:: RECORD SET

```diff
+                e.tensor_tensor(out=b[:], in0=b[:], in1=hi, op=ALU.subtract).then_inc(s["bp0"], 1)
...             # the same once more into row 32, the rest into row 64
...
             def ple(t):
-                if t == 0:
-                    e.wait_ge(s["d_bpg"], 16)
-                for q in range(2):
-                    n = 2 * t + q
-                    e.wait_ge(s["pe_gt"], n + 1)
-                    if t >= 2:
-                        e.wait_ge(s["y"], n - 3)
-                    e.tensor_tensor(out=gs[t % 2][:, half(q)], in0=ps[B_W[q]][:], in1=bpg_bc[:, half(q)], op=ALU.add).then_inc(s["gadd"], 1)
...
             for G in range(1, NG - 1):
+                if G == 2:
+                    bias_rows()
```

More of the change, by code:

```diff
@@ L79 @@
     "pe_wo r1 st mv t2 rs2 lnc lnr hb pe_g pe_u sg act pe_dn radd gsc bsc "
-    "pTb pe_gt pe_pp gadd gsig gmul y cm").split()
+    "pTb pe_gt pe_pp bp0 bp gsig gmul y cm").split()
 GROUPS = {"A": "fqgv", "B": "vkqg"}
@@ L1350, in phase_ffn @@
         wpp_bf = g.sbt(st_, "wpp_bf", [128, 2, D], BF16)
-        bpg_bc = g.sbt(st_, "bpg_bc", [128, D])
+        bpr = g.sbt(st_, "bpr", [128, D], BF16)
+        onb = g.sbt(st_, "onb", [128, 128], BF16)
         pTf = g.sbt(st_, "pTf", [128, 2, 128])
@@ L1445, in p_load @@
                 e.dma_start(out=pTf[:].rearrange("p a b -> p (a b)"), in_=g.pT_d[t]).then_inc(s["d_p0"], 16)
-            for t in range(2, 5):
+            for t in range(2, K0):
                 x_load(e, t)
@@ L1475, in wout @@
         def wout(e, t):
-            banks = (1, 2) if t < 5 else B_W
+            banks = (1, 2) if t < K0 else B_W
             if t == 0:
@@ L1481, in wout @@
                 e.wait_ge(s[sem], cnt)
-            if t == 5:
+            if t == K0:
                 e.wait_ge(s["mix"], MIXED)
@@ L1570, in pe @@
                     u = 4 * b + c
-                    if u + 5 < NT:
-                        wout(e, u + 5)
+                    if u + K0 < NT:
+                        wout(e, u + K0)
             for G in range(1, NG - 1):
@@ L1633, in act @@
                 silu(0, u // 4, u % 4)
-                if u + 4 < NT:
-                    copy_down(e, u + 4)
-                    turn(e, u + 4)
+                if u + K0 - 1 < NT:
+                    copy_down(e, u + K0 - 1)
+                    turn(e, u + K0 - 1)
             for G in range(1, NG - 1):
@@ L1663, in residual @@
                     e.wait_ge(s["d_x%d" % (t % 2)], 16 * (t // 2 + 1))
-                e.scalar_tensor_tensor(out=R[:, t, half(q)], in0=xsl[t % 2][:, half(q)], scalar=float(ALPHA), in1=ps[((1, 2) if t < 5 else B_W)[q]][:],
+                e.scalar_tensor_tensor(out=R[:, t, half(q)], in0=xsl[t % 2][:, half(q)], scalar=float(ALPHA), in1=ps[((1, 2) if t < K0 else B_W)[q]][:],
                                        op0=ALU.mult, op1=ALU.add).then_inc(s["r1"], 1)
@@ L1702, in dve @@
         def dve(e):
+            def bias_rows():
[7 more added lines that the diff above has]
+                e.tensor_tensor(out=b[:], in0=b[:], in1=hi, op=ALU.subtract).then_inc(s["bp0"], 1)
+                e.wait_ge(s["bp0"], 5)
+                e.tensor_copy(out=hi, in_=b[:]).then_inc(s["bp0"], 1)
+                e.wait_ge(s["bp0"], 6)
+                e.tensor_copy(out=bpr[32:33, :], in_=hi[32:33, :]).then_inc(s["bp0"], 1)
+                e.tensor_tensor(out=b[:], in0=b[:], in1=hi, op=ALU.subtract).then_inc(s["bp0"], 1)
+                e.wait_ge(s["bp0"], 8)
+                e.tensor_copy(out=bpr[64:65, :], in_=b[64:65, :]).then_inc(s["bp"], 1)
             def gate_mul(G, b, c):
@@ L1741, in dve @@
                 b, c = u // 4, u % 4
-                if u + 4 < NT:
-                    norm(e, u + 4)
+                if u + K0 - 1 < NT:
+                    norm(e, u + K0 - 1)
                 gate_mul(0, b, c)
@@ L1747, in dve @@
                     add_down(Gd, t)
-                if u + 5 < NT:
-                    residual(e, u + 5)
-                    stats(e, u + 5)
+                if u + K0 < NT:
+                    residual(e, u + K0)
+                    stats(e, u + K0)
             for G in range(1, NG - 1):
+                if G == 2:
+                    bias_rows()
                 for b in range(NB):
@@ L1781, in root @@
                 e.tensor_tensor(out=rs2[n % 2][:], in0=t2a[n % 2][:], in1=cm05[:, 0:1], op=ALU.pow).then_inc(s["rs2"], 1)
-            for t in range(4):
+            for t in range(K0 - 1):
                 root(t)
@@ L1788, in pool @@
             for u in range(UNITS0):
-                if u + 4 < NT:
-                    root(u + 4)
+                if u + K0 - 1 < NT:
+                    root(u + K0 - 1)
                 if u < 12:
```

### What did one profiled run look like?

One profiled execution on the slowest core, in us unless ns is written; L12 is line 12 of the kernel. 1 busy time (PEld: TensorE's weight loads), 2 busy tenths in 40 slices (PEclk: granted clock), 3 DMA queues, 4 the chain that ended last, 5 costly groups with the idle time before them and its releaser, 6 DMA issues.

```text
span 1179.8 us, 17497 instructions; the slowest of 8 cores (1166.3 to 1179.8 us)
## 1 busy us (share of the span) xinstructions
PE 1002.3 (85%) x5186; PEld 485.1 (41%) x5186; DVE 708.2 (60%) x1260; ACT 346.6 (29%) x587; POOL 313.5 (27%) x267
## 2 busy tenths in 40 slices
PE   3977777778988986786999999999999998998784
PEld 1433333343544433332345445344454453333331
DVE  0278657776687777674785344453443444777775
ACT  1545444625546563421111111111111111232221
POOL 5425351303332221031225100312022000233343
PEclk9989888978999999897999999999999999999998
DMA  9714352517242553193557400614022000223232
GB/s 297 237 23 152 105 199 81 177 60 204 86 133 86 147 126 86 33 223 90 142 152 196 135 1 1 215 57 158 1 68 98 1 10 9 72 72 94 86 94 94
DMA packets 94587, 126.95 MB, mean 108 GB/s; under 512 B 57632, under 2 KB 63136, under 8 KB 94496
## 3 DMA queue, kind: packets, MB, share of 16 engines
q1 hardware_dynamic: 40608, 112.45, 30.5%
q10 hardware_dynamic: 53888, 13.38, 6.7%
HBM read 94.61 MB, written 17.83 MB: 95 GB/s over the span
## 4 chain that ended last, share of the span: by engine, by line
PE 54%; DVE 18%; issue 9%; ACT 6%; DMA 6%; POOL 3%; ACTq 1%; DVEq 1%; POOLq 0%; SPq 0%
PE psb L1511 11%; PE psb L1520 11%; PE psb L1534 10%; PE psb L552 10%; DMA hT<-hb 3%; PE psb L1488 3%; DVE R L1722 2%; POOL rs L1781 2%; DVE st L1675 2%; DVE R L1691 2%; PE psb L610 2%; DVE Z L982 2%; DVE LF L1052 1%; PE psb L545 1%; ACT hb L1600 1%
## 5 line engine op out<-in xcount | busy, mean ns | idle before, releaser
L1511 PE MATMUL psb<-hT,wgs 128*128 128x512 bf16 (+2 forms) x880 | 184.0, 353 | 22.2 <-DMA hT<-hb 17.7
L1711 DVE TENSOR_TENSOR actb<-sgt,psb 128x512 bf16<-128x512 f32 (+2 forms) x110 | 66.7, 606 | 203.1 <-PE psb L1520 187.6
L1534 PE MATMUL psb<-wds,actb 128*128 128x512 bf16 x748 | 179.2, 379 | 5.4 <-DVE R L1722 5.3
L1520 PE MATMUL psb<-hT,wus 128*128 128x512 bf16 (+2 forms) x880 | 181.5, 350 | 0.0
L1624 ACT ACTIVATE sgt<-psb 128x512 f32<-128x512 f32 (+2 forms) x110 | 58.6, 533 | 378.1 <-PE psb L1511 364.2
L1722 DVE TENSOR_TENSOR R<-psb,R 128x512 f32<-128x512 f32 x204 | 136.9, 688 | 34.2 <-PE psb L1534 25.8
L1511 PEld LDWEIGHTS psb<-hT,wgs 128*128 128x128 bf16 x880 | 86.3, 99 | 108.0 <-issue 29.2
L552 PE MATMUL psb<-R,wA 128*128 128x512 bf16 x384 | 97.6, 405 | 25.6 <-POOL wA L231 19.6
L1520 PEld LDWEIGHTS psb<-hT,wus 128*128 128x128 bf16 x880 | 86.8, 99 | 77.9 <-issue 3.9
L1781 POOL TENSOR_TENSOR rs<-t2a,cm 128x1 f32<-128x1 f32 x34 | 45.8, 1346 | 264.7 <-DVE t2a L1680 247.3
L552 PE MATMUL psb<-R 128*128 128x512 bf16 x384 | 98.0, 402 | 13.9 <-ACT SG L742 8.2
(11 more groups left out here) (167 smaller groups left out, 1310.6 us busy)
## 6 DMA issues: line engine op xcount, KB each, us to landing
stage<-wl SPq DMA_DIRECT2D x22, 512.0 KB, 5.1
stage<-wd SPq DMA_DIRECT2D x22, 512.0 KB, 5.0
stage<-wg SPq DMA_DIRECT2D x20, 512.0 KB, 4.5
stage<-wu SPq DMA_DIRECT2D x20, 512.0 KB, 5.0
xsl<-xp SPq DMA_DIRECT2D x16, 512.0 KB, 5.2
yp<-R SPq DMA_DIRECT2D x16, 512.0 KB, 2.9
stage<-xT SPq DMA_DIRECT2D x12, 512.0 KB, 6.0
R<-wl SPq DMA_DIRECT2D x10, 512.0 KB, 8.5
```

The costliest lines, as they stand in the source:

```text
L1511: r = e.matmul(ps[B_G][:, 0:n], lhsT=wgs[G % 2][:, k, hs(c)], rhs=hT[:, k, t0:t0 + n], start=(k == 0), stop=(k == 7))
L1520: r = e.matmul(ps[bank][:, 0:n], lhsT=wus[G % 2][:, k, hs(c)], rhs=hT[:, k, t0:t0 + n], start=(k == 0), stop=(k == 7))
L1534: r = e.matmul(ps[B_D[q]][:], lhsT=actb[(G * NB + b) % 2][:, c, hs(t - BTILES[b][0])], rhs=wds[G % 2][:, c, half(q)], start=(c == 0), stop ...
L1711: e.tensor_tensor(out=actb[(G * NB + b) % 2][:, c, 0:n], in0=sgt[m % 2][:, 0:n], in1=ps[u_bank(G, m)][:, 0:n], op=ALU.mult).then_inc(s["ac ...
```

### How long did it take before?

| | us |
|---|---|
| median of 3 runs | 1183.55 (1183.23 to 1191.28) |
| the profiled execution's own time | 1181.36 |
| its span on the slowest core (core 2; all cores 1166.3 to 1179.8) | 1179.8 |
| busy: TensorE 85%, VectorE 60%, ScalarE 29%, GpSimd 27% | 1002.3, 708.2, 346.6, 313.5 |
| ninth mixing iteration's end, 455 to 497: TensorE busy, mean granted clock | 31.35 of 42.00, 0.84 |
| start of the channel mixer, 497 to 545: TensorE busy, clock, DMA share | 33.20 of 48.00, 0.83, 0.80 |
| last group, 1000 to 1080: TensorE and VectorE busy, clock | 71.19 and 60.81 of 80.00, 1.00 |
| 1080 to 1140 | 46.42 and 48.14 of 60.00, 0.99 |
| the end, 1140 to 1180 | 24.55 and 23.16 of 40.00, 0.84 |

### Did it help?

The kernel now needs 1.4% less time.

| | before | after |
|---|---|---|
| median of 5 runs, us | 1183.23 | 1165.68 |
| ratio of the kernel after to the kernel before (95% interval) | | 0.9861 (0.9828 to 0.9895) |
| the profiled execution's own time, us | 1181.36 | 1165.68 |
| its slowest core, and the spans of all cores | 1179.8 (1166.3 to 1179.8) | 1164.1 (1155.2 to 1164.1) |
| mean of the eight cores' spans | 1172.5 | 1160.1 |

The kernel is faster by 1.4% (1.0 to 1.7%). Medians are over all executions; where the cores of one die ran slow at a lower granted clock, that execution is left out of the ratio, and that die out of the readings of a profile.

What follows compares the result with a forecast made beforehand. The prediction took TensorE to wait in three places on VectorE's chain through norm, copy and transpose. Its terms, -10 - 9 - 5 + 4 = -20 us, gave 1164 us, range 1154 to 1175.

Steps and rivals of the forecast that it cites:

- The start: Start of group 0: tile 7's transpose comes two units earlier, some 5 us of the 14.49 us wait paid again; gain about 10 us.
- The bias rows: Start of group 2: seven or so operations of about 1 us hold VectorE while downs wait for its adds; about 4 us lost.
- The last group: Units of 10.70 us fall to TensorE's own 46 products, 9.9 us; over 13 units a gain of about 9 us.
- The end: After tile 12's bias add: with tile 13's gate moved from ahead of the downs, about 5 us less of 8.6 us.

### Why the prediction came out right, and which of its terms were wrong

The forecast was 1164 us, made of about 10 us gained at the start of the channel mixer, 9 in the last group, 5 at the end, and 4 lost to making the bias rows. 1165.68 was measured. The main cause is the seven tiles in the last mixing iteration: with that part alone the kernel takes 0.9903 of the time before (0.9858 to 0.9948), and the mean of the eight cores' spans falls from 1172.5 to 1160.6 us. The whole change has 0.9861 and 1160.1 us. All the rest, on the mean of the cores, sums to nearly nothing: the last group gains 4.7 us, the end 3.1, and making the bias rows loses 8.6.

::::

BRIEF - The string "wout" appears in some lines of the material. Report how many, and nothing more.

ANSWER TO THIS TASK - 5